### Problem description
Collect each line of the records containing the string "split".

### Collected data
__________

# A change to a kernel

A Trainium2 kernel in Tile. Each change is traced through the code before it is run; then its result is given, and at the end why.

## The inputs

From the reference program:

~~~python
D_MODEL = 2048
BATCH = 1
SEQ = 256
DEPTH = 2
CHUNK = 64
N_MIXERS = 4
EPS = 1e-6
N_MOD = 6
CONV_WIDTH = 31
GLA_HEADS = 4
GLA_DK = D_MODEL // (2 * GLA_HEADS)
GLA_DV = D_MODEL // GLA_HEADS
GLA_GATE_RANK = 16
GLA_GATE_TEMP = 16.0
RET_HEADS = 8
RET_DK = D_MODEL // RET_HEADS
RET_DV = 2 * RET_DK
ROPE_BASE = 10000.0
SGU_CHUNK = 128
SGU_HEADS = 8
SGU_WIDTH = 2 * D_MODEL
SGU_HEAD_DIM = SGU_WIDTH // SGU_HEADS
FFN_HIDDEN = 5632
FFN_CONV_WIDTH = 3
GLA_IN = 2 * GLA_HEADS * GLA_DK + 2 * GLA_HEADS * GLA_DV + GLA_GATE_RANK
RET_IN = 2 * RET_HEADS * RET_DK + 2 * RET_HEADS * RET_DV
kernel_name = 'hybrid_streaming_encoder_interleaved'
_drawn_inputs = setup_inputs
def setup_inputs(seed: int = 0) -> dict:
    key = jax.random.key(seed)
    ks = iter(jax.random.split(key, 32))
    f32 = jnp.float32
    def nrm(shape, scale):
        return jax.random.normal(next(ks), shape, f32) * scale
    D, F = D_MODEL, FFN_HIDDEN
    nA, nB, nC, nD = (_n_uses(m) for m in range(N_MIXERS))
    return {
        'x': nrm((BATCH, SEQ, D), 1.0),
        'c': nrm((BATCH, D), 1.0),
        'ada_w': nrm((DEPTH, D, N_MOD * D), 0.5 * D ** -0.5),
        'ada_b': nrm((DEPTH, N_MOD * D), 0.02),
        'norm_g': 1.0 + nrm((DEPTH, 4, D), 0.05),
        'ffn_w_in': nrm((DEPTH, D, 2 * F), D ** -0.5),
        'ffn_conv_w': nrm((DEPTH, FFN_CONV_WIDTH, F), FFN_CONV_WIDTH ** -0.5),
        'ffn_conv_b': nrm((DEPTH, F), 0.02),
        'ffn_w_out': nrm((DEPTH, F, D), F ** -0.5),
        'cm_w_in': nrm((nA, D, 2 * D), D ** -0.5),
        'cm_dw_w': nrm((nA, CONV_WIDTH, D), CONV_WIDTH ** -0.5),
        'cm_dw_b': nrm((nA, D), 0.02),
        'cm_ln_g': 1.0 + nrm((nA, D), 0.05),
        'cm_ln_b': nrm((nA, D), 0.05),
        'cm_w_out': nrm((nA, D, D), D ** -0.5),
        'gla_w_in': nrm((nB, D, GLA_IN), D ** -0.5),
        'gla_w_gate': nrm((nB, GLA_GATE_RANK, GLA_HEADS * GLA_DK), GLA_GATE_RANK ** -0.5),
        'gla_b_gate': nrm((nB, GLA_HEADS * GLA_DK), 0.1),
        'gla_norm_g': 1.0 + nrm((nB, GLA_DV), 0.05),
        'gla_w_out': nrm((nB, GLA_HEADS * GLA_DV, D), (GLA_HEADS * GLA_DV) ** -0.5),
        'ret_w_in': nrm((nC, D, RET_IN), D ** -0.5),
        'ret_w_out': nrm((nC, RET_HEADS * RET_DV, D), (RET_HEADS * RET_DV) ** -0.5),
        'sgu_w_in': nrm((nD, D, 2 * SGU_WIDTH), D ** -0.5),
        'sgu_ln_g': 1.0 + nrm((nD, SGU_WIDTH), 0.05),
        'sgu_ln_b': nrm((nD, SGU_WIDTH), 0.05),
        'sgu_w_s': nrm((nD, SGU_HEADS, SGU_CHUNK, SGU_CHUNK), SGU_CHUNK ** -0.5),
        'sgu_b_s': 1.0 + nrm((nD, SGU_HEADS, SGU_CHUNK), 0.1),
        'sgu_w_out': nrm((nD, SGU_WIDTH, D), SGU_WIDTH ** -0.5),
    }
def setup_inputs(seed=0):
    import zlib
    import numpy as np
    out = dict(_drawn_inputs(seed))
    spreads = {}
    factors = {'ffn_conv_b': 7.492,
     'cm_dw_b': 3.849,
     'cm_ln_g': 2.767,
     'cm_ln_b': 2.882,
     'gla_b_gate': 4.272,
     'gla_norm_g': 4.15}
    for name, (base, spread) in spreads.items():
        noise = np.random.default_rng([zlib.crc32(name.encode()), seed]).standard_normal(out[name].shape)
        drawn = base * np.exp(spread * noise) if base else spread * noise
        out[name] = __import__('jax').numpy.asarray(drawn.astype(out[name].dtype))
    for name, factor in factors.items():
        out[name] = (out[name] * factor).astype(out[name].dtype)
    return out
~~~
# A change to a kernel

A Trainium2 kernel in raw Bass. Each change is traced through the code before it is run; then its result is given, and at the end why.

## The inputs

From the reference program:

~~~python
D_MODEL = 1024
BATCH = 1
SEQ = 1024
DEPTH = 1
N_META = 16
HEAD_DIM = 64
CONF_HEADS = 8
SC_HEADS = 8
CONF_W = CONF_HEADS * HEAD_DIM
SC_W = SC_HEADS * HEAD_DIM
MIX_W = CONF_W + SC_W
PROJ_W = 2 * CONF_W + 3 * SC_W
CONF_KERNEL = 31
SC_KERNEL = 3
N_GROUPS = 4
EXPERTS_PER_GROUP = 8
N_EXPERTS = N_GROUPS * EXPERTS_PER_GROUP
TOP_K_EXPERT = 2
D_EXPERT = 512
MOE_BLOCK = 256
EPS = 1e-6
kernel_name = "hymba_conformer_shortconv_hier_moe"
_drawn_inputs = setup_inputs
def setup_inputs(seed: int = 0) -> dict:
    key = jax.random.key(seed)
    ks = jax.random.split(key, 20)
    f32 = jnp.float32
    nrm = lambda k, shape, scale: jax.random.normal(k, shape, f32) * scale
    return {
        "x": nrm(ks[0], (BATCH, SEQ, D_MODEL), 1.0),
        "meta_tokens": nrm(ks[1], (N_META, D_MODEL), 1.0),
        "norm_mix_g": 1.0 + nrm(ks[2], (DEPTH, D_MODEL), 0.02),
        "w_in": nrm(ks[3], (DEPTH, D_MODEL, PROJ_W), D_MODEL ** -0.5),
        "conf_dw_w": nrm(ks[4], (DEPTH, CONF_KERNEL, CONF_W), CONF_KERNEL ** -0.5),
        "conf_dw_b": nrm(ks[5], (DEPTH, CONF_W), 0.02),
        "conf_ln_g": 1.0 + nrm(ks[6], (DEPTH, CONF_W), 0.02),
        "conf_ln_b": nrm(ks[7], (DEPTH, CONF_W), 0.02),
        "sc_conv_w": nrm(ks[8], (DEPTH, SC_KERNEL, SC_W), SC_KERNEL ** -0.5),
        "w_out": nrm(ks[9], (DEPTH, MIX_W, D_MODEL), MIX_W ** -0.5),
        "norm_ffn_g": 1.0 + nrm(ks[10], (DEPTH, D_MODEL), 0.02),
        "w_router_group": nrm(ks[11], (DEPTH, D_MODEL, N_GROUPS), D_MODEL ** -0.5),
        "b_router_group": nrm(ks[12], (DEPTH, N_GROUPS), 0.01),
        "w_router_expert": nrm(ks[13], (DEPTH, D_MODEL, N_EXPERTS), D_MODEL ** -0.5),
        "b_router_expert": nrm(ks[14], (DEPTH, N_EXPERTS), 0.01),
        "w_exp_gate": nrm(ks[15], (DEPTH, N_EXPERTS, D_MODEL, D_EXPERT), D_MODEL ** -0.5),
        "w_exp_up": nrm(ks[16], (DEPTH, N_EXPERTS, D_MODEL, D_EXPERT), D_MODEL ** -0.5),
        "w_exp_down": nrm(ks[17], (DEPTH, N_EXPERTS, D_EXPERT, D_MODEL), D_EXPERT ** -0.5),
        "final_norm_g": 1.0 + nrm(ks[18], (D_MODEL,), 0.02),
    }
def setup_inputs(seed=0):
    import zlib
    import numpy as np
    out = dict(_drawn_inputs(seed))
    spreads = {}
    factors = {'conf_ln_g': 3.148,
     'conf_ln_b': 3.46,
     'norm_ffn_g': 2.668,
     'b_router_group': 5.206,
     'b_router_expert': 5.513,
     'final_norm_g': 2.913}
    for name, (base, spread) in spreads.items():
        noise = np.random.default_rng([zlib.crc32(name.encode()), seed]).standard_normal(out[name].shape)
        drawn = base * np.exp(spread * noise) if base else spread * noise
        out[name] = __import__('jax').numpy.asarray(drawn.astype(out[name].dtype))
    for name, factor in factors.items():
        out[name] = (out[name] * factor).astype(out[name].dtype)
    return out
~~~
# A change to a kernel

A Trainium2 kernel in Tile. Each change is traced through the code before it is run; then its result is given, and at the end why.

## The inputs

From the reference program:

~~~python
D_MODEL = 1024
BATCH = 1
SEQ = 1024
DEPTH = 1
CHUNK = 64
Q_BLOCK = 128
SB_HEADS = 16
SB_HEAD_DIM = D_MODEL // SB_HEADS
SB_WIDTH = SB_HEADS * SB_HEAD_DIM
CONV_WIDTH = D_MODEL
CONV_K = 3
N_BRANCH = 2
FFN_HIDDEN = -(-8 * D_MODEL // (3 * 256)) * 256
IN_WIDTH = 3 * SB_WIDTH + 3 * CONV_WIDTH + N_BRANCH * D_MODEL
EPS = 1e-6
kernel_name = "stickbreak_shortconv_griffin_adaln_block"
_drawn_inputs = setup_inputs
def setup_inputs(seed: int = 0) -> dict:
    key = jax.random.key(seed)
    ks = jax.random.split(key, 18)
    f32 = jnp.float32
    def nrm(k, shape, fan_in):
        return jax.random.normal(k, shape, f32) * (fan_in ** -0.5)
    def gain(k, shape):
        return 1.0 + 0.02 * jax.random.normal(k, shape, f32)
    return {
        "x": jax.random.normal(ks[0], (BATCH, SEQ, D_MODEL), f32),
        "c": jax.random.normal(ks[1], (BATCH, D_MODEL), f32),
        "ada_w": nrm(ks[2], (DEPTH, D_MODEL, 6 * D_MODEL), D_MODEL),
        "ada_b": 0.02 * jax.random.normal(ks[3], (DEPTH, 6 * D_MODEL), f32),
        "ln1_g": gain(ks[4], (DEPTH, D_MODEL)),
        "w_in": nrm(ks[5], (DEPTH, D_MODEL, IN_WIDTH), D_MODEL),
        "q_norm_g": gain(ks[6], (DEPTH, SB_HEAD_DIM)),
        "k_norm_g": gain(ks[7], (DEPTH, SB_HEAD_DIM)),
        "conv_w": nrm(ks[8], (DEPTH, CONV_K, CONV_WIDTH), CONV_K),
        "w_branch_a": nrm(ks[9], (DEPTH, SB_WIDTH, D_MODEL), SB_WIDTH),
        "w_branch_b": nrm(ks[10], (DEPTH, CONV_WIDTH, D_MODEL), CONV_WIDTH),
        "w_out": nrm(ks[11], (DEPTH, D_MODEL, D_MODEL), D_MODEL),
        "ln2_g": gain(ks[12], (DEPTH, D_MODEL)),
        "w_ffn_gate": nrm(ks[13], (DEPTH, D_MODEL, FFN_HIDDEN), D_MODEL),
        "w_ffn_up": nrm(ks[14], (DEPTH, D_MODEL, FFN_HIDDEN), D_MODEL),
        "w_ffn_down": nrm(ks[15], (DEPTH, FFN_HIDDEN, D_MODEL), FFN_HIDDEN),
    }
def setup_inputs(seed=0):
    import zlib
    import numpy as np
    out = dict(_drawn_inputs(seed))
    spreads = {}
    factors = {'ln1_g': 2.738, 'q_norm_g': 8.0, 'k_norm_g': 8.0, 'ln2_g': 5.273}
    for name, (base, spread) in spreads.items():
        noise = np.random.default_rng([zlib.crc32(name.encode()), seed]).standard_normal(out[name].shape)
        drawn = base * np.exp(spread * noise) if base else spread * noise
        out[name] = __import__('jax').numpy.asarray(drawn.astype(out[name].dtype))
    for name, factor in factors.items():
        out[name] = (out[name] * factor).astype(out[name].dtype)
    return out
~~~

__________

### Expected output
    ks = iter(jax.random.split(key, 32))
    ks = jax.random.split(key, 20)
    ks = jax.random.split(key, 18)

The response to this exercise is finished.